** Opening Information supplied block **
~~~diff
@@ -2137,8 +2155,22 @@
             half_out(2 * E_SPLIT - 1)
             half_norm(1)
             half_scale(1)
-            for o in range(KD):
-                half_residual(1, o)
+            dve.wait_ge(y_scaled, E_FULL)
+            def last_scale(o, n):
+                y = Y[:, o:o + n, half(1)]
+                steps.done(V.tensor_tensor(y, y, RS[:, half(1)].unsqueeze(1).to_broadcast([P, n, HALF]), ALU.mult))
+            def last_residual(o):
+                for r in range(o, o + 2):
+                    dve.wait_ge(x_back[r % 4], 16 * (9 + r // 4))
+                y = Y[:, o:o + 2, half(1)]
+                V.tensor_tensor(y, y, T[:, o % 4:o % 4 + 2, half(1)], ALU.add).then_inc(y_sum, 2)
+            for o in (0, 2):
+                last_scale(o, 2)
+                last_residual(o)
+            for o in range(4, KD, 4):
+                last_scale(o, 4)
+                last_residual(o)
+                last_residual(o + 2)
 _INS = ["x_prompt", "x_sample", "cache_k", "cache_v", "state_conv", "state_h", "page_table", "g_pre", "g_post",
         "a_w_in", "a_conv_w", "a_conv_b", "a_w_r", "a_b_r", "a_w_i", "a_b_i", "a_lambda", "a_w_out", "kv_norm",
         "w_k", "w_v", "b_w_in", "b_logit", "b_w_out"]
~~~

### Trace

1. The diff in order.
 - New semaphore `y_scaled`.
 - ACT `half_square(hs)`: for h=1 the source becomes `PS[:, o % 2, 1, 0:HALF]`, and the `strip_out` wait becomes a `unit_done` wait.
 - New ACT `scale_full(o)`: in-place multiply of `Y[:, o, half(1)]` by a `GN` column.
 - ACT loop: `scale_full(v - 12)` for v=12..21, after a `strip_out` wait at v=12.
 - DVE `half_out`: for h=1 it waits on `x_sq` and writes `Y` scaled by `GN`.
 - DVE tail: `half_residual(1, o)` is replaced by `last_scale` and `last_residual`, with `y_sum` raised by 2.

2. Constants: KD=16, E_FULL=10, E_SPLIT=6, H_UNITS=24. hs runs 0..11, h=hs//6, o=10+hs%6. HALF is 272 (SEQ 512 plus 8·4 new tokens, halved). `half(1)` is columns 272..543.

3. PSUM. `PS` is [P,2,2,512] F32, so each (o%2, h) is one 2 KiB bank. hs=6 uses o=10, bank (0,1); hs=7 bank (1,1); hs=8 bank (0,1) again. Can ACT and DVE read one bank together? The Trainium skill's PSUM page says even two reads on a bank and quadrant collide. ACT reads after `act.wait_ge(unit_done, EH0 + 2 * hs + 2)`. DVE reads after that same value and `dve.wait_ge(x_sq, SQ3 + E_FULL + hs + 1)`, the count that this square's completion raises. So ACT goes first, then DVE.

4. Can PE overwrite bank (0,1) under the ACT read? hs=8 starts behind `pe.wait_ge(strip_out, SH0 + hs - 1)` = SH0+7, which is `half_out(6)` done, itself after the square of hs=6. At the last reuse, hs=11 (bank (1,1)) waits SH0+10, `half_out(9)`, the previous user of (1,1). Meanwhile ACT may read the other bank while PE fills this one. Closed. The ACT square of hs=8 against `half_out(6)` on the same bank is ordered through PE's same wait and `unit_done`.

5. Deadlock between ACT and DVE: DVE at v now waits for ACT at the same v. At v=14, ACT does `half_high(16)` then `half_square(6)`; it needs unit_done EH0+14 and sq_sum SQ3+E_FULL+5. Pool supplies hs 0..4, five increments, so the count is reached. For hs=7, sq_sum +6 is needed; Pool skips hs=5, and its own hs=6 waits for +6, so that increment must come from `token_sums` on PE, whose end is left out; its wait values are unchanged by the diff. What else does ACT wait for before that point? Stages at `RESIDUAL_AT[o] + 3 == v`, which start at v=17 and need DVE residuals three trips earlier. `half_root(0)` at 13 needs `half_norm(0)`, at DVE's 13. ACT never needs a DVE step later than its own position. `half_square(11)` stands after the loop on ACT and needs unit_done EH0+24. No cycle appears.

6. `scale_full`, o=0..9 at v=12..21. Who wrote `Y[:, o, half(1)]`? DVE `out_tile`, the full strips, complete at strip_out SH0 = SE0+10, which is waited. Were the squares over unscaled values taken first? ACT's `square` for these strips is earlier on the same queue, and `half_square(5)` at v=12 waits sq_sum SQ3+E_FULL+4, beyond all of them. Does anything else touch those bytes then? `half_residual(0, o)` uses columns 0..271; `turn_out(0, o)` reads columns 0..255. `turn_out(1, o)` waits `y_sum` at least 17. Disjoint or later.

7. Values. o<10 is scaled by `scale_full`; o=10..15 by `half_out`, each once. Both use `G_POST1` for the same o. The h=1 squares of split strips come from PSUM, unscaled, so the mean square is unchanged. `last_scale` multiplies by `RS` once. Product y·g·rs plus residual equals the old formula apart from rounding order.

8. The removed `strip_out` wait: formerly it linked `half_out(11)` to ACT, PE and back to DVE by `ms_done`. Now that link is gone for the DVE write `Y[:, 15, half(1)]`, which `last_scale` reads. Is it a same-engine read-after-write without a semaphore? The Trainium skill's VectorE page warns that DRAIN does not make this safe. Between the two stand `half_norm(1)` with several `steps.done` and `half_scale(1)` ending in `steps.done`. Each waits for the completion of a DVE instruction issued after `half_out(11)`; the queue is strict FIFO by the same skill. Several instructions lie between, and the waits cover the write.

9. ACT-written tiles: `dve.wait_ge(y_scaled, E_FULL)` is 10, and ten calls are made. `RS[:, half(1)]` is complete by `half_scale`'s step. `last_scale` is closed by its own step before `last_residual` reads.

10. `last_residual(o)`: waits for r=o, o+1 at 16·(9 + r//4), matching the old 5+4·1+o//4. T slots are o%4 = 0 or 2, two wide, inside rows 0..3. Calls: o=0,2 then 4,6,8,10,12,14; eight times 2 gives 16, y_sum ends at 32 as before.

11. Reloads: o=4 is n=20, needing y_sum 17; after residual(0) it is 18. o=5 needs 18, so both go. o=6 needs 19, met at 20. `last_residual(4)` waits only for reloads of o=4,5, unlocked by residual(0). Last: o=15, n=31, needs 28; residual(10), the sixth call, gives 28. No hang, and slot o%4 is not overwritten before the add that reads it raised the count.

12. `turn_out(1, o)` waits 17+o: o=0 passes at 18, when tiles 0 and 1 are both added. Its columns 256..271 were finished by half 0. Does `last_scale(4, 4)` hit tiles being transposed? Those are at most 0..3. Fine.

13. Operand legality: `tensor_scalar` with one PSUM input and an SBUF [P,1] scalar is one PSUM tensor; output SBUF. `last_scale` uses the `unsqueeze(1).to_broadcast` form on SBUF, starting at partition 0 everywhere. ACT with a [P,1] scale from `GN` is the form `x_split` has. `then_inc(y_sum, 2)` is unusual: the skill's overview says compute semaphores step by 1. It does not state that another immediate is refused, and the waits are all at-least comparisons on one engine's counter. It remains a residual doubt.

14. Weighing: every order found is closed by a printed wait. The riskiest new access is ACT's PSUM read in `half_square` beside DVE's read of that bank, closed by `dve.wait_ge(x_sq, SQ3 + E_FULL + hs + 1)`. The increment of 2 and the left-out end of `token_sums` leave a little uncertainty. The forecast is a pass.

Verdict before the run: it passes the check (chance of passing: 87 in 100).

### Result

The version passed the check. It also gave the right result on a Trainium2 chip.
** Closing Information supplied block **
** Opening Information supplied block **
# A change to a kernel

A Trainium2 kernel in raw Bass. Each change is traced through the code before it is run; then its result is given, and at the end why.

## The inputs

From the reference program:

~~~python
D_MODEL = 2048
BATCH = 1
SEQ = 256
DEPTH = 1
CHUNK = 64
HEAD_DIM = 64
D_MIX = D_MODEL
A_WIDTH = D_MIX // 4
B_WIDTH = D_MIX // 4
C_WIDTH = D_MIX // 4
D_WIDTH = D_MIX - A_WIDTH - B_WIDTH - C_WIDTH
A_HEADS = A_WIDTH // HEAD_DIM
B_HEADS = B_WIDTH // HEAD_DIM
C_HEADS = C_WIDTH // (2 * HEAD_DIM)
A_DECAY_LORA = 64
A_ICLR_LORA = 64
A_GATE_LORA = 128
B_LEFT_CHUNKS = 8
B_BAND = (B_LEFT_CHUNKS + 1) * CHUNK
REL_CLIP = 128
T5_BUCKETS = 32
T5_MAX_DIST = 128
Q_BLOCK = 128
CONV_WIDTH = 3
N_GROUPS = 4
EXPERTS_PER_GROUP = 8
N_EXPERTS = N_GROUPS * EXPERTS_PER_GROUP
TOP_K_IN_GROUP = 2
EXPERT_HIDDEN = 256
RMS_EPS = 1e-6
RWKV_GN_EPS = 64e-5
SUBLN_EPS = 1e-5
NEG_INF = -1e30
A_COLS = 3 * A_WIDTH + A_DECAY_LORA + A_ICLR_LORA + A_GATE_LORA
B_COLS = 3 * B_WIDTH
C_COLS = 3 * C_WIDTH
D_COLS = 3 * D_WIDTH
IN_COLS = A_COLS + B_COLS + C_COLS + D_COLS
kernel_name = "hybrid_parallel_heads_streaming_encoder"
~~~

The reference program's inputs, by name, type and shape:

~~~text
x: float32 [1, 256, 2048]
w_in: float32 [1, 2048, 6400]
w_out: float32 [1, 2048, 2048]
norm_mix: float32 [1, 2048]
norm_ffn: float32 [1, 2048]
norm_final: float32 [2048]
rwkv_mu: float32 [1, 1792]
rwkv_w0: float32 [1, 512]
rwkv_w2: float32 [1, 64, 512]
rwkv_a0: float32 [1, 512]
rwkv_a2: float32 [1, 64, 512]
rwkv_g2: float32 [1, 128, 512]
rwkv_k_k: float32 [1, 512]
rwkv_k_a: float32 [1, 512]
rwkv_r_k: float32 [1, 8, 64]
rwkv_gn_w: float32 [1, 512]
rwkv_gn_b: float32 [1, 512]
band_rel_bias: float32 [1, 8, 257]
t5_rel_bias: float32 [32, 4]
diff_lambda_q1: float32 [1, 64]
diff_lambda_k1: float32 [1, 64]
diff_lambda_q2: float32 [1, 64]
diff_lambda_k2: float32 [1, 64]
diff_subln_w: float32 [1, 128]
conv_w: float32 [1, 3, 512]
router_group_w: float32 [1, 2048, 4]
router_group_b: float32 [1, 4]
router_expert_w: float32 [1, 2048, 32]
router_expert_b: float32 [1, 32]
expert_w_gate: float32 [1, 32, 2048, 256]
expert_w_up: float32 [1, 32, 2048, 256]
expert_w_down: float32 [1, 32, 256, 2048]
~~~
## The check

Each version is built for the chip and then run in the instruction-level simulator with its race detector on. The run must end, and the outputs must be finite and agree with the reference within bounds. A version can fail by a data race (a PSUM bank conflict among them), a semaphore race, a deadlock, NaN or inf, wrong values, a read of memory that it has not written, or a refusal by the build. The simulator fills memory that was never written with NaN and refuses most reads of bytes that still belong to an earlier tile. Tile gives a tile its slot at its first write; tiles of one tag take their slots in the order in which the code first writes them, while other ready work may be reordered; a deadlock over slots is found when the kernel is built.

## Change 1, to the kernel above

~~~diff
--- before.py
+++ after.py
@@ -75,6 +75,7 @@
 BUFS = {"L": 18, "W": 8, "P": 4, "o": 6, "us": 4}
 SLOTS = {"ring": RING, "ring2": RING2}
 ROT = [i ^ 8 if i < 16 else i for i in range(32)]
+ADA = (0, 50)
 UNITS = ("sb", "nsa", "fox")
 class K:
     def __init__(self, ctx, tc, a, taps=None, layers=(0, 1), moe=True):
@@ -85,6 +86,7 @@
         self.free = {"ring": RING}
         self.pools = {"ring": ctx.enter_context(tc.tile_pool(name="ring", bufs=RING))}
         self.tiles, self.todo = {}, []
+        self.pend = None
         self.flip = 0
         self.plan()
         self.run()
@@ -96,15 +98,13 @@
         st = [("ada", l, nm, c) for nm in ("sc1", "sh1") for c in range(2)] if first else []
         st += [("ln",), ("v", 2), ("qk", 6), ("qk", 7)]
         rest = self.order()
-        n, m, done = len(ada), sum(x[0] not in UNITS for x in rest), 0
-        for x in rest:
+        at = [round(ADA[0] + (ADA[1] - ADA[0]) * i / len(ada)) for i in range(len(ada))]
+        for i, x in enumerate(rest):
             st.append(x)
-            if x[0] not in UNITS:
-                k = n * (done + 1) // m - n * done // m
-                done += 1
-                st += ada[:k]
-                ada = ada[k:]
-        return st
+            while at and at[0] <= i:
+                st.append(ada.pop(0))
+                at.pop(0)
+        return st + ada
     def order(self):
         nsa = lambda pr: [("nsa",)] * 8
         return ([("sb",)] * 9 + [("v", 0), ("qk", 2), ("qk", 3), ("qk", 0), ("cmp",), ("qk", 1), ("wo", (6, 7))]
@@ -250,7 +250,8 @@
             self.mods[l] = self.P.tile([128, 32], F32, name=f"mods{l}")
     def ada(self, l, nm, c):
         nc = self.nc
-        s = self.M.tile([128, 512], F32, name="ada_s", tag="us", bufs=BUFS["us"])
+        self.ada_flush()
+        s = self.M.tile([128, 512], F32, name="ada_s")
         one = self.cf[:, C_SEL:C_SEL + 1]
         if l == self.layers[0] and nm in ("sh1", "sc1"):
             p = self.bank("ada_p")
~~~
** Closing Information supplied block **
** Opening Information supplied block **
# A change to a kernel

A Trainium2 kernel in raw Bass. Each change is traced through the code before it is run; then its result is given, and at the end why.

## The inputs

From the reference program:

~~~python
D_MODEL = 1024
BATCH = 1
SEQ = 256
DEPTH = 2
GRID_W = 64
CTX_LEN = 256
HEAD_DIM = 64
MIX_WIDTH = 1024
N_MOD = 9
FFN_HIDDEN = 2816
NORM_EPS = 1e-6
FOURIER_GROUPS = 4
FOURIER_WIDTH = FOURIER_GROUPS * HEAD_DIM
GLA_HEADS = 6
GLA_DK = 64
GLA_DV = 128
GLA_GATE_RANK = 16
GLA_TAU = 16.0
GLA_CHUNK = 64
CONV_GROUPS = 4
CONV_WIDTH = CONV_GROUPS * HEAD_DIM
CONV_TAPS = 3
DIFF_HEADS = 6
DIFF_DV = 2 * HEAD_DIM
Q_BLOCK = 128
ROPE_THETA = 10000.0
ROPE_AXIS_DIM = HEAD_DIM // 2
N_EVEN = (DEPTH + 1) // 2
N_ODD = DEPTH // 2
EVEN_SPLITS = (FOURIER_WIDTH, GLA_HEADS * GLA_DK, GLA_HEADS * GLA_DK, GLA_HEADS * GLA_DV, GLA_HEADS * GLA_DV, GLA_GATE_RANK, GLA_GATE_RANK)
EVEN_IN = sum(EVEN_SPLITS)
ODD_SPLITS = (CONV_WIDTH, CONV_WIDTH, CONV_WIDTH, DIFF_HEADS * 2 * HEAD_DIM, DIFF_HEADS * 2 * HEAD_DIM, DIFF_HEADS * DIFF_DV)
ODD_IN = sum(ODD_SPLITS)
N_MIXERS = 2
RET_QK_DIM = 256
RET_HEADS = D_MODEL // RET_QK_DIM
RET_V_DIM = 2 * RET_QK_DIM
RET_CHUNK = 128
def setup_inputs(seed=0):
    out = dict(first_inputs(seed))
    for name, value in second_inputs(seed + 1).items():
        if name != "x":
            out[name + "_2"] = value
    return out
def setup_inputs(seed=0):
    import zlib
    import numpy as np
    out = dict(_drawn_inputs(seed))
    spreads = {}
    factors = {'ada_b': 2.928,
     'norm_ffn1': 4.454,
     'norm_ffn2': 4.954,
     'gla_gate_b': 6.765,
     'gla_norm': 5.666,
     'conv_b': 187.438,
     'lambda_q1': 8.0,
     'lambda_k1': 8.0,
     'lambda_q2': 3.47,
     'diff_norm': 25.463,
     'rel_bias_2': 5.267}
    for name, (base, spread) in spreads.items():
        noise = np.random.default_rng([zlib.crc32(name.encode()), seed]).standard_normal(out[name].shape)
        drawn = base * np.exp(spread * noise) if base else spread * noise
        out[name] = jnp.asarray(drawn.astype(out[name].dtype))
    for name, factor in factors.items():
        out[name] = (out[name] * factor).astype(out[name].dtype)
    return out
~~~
** Closing Information supplied block **
- Exercise brief: Work out how many lines in the records include "passes". Only the number should be given.

- Reply: 2